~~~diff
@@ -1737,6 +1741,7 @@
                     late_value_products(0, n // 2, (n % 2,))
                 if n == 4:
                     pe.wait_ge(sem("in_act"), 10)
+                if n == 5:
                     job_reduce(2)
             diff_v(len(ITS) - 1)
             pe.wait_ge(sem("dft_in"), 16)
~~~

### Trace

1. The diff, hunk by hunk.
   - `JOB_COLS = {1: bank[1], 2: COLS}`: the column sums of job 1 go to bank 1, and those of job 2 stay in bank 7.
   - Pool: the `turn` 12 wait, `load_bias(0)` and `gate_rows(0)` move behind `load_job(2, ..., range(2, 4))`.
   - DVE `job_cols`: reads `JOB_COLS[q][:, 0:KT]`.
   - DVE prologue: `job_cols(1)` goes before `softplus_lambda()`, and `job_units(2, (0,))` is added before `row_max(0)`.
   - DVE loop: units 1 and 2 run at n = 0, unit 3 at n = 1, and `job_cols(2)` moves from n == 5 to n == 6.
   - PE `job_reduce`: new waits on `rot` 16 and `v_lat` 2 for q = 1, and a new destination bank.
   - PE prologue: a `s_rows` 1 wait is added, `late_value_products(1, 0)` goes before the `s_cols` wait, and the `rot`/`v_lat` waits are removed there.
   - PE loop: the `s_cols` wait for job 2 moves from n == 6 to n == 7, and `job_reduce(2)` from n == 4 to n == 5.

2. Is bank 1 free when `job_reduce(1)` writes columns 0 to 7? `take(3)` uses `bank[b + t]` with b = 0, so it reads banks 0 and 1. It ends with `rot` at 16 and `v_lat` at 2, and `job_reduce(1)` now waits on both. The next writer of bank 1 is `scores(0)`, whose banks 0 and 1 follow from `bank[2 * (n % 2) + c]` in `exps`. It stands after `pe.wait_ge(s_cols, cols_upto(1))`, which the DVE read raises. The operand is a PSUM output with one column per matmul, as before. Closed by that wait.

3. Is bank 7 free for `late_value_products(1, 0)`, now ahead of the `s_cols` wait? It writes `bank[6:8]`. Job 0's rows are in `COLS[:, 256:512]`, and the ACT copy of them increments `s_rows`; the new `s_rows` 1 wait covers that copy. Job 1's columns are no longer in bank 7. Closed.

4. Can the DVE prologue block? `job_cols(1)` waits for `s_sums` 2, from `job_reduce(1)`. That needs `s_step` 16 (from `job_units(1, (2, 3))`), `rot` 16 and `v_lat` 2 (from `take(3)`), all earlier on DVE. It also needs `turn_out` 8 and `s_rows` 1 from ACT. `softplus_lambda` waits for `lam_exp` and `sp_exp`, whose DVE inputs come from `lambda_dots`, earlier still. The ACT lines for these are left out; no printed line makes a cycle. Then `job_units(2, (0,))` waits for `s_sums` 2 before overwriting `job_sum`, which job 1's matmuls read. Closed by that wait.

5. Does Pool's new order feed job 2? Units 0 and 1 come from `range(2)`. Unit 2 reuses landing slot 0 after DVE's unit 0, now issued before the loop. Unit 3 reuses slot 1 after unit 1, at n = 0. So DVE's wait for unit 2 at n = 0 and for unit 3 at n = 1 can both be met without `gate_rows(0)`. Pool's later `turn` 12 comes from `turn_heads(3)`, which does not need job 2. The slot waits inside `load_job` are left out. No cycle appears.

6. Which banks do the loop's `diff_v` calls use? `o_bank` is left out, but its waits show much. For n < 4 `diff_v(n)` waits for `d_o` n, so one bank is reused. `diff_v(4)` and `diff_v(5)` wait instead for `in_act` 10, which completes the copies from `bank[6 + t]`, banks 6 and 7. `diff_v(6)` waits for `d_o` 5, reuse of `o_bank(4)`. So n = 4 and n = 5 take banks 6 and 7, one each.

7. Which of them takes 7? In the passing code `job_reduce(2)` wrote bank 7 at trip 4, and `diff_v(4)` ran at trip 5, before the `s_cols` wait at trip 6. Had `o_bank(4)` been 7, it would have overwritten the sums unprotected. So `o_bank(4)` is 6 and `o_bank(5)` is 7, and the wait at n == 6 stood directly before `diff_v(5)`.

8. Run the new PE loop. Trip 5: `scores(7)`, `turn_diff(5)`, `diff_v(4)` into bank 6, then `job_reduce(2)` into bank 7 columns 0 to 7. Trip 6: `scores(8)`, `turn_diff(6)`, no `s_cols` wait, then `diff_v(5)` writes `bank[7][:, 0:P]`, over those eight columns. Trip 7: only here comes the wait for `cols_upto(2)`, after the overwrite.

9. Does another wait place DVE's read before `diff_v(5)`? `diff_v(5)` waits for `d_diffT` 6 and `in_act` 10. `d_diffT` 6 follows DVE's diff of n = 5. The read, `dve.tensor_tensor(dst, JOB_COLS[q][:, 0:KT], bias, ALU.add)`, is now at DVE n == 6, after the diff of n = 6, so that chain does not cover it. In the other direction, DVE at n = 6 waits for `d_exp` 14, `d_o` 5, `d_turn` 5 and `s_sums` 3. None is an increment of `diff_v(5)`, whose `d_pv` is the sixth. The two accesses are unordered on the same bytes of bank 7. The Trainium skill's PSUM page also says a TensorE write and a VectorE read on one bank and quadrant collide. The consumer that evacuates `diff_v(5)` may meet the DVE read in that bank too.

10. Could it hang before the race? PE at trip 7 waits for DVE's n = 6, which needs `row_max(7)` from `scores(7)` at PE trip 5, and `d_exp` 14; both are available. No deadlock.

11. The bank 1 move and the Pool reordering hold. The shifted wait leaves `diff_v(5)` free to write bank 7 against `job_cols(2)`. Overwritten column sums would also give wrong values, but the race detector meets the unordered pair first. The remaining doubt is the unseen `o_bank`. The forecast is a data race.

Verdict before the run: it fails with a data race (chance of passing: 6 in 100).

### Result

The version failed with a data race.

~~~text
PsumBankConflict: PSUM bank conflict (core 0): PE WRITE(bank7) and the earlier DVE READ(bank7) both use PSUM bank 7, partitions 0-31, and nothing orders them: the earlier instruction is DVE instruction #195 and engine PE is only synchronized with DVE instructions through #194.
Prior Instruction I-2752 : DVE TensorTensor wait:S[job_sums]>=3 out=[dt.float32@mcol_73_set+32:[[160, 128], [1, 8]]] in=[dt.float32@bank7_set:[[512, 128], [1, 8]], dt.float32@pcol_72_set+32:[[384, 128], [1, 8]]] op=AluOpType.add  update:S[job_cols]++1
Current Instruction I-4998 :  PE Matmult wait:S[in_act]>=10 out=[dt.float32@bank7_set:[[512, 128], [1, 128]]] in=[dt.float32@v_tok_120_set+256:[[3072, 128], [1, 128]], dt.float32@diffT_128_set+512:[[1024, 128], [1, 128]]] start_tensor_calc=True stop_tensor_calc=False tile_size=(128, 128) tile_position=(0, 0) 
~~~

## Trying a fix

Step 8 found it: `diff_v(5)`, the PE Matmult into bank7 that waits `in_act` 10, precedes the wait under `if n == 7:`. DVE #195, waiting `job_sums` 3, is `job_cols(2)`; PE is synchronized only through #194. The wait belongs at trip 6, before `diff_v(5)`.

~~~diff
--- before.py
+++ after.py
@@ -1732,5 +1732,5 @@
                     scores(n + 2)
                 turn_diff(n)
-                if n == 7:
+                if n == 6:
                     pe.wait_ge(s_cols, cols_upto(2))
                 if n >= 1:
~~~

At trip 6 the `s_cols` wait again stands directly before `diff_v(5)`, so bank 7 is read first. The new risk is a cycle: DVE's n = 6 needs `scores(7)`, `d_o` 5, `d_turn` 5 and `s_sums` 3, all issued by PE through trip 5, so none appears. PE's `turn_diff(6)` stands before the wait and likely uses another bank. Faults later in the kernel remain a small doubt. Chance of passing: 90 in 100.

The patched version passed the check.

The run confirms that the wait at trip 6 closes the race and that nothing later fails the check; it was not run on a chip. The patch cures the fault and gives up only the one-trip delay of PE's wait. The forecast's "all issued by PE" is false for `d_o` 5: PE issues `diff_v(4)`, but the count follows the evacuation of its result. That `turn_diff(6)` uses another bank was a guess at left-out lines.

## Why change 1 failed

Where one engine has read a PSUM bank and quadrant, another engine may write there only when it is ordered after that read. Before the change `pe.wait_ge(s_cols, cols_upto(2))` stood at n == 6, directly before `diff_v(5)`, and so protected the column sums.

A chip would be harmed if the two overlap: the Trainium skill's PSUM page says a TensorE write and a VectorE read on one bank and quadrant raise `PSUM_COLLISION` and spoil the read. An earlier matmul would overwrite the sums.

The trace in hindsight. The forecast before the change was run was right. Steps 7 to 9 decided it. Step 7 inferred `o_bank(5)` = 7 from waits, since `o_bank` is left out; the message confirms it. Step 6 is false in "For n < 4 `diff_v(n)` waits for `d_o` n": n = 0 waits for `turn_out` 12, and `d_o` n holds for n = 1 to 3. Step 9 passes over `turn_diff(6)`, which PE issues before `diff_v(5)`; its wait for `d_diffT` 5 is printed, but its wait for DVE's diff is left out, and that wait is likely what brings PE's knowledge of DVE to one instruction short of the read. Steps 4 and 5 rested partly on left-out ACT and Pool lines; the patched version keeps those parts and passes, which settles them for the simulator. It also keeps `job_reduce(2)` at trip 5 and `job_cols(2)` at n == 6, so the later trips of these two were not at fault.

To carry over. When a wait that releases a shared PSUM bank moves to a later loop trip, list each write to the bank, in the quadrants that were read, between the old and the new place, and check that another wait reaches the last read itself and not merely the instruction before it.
* * *
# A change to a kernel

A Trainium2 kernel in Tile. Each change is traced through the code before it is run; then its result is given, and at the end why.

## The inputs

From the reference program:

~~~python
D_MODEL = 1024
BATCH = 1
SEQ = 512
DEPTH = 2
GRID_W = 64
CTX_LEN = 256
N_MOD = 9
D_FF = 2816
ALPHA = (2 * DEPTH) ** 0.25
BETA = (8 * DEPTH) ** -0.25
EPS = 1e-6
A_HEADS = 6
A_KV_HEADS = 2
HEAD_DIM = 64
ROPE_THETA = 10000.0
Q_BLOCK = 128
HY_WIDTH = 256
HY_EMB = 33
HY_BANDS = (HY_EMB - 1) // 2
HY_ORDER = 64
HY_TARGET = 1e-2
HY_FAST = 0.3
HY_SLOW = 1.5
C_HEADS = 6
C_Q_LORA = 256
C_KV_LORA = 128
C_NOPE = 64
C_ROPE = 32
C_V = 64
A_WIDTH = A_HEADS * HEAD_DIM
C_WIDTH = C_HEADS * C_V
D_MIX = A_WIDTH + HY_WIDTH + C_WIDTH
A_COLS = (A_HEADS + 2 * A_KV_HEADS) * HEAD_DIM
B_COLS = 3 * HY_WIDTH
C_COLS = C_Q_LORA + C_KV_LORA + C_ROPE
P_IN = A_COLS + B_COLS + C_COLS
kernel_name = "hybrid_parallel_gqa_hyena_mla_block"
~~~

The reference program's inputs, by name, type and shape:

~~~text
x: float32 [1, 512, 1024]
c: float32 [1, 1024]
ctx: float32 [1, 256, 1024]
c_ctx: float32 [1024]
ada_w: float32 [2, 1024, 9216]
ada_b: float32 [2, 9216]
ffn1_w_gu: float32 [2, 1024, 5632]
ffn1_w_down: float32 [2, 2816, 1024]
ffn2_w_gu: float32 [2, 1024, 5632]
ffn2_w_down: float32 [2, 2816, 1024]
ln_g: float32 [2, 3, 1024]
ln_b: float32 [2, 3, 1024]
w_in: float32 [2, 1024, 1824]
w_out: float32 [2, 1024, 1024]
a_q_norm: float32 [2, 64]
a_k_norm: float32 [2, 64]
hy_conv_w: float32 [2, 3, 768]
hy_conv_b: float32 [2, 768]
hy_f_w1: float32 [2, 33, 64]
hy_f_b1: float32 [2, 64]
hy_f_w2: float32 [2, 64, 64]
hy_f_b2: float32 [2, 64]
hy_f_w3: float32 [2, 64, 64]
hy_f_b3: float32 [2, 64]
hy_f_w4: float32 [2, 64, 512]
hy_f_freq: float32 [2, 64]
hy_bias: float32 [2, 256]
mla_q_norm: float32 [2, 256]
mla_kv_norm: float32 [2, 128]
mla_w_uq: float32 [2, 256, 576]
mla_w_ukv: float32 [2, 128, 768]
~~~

→ **TASK GOAL**
The listing above holds a line with "2. Is bank 1" and a line with "5. Does Pool's". Print the stretch from the first through the second, exactly and alone.

→ **EXERCISE RESPONSE**
2. Is bank 1 free when `job_reduce(1)` writes columns 0 to 7? `take(3)` uses `bank[b + t]` with b = 0, so it reads banks 0 and 1. It ends with `rot` at 16 and `v_lat` at 2, and `job_reduce(1)` now waits on both. The next writer of bank 1 is `scores(0)`, whose banks 0 and 1 follow from `bank[2 * (n % 2) + c]` in `exps`. It stands after `pe.wait_ge(s_cols, cols_upto(1))`, which the DVE read raises. The operand is a PSUM output with one column per matmul, as before. Closed by that wait.

3. Is bank 7 free for `late_value_products(1, 0)`, now ahead of the `s_cols` wait? It writes `bank[6:8]`. Job 0's rows are in `COLS[:, 256:512]`, and the ACT copy of them increments `s_rows`; the new `s_rows` 1 wait covers that copy. Job 1's columns are no longer in bank 7. Closed.

4. Can the DVE prologue block? `job_cols(1)` waits for `s_sums` 2, from `job_reduce(1)`. That needs `s_step` 16 (from `job_units(1, (2, 3))`), `rot` 16 and `v_lat` 2 (from `take(3)`), all earlier on DVE. It also needs `turn_out` 8 and `s_rows` 1 from ACT. `softplus_lambda` waits for `lam_exp` and `sp_exp`, whose DVE inputs come from `lambda_dots`, earlier still. The ACT lines for these are left out; no printed line makes a cycle. Then `job_units(2, (0,))` waits for `s_sums` 2 before overwriting `job_sum`, which job 1's matmuls read. Closed by that wait.

5. Does Pool's new order feed job 2? Units 0 and 1 come from `range(2)`. Unit 2 reuses landing slot 0 after DVE's unit 0, now issued before the loop. Unit 3 reuses slot 1 after unit 1, at n = 0. So DVE's wait for unit 2 at n = 0 and for unit 3 at n = 1 can both be met without `gate_rows(0)`. Pool's later `turn` 12 comes from `turn_heads(3)`, which does not need job 2. The slot waits inside `load_job` are left out. No cycle appears.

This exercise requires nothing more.